[Saved entries]
★ ★ ★
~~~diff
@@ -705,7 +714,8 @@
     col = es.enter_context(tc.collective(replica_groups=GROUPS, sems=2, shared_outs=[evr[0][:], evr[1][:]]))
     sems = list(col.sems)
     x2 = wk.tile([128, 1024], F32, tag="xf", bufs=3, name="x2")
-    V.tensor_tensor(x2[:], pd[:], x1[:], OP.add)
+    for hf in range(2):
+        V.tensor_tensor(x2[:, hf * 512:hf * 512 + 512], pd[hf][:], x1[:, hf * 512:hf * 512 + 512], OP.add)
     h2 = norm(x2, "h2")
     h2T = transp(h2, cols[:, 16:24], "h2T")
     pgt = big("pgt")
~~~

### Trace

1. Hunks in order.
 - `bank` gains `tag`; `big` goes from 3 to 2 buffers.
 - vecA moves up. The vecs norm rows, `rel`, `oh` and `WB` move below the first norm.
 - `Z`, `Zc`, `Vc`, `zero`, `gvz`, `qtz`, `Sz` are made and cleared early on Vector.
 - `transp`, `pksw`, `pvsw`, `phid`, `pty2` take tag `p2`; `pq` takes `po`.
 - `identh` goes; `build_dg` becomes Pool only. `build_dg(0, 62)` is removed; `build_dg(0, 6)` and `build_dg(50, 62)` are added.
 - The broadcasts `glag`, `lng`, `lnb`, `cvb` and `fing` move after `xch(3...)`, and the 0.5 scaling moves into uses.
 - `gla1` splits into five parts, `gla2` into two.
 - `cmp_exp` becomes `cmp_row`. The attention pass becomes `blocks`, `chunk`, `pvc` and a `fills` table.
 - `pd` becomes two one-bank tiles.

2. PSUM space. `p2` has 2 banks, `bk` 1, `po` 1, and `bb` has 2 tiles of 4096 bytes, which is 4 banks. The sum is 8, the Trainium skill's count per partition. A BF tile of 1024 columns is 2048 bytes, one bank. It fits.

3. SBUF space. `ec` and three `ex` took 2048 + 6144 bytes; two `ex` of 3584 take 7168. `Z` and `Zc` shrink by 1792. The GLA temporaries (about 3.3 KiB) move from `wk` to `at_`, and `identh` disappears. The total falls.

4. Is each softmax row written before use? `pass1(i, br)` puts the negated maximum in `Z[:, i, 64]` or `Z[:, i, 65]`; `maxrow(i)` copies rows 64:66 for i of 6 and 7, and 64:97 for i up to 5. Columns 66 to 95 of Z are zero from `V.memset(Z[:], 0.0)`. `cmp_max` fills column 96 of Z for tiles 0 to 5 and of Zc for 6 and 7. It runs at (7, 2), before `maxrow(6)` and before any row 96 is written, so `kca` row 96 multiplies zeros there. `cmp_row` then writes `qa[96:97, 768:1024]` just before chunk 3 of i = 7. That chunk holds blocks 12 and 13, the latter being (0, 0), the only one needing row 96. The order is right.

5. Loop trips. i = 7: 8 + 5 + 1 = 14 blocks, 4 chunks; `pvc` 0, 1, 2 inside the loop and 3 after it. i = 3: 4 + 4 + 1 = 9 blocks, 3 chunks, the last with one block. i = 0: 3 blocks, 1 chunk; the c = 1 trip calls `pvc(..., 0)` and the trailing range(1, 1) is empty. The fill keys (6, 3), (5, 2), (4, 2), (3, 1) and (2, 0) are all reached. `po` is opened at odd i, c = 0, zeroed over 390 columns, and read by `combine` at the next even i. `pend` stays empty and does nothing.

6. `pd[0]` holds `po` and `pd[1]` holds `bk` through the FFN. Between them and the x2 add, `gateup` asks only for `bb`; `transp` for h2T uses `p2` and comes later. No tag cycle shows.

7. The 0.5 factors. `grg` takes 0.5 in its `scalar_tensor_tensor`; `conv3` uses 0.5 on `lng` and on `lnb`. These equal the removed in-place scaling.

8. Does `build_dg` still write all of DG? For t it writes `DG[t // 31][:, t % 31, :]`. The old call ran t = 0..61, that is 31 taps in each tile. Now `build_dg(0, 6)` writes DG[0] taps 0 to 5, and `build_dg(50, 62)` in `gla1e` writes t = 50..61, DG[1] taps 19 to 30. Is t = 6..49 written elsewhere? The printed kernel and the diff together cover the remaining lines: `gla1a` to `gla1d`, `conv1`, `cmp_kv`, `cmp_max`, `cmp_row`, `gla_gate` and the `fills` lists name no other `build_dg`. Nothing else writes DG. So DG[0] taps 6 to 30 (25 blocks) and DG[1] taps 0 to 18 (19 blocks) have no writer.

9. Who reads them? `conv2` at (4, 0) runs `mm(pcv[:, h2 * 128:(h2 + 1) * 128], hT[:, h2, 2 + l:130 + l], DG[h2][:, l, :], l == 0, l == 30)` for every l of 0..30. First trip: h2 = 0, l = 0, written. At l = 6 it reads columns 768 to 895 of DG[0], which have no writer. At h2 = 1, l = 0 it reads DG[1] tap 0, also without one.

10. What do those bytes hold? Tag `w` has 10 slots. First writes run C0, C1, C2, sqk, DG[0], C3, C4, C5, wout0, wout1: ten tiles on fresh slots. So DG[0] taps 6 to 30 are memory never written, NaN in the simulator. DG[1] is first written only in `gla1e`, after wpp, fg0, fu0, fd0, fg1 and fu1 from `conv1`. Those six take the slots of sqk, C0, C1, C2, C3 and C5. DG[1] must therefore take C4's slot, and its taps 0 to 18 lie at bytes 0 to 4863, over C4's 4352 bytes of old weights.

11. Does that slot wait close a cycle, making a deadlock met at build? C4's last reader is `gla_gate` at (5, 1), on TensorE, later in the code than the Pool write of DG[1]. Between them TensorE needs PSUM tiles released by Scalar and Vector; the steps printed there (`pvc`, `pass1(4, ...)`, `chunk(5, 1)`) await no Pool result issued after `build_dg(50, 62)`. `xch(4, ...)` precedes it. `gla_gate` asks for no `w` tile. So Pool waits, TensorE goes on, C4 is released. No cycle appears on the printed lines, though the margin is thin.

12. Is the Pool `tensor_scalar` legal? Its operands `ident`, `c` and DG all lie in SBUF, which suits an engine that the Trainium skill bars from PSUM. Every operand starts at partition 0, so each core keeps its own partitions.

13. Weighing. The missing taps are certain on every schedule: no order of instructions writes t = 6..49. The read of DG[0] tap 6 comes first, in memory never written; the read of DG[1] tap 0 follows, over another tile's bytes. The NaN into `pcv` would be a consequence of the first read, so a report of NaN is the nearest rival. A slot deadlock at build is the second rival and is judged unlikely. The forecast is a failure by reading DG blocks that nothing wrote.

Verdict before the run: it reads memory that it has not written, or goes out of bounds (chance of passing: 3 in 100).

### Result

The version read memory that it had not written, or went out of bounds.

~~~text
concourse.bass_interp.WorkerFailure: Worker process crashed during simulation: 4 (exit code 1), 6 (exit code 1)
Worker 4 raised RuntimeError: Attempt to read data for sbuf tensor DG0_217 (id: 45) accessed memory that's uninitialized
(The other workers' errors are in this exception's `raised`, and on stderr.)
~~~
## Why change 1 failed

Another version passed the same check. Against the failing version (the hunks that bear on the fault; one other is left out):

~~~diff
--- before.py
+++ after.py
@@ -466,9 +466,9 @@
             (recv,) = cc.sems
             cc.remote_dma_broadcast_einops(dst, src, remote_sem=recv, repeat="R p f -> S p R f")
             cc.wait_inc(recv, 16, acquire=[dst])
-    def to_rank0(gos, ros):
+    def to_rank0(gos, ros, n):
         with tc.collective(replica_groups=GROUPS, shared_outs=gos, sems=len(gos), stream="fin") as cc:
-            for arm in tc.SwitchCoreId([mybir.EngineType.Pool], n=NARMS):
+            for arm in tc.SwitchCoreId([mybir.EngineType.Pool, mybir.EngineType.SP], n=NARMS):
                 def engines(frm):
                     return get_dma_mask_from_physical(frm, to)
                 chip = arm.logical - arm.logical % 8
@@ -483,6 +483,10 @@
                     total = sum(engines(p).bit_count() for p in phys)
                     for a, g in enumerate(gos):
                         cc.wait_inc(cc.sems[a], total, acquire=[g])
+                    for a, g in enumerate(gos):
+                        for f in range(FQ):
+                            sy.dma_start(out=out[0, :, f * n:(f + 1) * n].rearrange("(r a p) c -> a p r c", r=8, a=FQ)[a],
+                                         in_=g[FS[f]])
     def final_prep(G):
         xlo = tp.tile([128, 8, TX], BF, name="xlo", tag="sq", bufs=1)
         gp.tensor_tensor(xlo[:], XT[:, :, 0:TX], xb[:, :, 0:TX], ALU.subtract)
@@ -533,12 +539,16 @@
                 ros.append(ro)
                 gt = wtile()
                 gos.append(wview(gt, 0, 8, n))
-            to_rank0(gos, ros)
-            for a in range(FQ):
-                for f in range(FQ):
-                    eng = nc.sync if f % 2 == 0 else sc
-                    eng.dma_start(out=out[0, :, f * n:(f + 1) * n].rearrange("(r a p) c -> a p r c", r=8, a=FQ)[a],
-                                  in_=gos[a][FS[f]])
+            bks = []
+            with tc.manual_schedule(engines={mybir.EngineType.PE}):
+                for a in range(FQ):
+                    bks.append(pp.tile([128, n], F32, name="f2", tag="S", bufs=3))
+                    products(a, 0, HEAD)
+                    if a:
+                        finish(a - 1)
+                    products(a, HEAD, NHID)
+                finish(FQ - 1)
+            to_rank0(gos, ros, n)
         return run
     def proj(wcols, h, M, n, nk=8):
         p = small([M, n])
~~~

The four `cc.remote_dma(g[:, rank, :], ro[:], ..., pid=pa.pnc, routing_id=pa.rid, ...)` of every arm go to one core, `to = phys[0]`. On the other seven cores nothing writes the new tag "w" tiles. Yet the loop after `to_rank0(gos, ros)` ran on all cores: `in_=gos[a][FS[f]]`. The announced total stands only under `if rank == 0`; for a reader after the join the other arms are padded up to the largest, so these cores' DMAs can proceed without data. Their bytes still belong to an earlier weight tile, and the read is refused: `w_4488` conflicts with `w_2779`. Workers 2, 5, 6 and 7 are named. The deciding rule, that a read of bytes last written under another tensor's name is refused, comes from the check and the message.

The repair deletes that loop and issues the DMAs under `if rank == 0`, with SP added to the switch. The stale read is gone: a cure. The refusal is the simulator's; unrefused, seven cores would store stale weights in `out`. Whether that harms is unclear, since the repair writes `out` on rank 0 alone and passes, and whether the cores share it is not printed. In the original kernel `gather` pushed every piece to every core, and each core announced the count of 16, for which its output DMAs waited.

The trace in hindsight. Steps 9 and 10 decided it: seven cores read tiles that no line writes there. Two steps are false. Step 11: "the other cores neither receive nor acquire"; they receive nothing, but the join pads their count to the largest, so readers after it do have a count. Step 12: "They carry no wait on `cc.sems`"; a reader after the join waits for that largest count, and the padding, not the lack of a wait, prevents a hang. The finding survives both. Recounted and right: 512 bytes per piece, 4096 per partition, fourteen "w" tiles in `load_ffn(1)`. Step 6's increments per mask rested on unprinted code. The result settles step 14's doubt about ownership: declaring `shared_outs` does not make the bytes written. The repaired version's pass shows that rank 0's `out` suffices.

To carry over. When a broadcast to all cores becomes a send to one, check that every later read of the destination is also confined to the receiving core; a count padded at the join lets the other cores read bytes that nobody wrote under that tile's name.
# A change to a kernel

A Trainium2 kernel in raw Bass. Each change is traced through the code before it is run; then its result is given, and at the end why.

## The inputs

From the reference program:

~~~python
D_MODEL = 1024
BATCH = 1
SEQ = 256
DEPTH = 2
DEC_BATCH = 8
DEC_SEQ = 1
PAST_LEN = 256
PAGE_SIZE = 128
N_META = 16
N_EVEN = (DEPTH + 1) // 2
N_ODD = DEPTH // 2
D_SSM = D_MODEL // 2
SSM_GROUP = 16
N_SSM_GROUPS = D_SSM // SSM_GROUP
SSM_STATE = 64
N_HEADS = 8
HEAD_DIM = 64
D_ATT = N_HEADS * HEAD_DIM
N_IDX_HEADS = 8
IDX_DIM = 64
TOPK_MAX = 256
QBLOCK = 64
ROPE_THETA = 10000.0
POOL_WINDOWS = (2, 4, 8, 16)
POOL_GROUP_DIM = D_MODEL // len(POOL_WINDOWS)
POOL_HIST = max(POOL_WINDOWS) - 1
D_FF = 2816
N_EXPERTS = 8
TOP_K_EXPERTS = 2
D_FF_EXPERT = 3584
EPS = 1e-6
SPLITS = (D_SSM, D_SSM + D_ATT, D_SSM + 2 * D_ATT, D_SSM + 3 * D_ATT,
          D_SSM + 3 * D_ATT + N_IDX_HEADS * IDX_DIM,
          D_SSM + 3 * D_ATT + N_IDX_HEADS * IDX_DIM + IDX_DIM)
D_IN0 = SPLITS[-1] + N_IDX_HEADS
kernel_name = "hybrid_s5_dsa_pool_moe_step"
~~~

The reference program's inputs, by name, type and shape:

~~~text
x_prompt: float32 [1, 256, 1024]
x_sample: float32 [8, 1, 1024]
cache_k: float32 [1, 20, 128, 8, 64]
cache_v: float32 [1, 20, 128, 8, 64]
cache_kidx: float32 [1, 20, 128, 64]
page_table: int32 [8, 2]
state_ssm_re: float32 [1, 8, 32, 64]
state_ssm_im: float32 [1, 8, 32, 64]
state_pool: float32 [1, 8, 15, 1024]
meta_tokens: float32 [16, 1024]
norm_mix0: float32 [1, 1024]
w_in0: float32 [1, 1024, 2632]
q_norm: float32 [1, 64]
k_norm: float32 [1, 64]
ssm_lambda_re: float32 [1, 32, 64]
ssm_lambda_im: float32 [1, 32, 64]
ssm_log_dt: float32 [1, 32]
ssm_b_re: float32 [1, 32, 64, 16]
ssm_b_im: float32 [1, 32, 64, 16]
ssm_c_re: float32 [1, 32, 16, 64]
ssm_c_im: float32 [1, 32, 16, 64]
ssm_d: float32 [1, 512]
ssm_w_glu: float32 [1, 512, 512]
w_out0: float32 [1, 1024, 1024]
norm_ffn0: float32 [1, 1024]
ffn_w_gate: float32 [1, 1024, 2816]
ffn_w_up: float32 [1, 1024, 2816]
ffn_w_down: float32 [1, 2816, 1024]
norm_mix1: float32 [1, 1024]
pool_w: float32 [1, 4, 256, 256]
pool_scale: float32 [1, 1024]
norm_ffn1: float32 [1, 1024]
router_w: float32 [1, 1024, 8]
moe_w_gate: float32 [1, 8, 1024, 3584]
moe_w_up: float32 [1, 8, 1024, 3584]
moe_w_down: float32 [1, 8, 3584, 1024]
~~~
★ ★ ★
Required work: Given the records above, return exactly the lines starting at the line containing "The attention pass" and ending at the line containing "two one-bank tiles.", including both.

Reply:
 - `cmp_exp` becomes `cmp_row`. The attention pass becomes `blocks`, `chunk`, `pvc` and a `fills` table.
 - `pd` becomes two one-bank tiles.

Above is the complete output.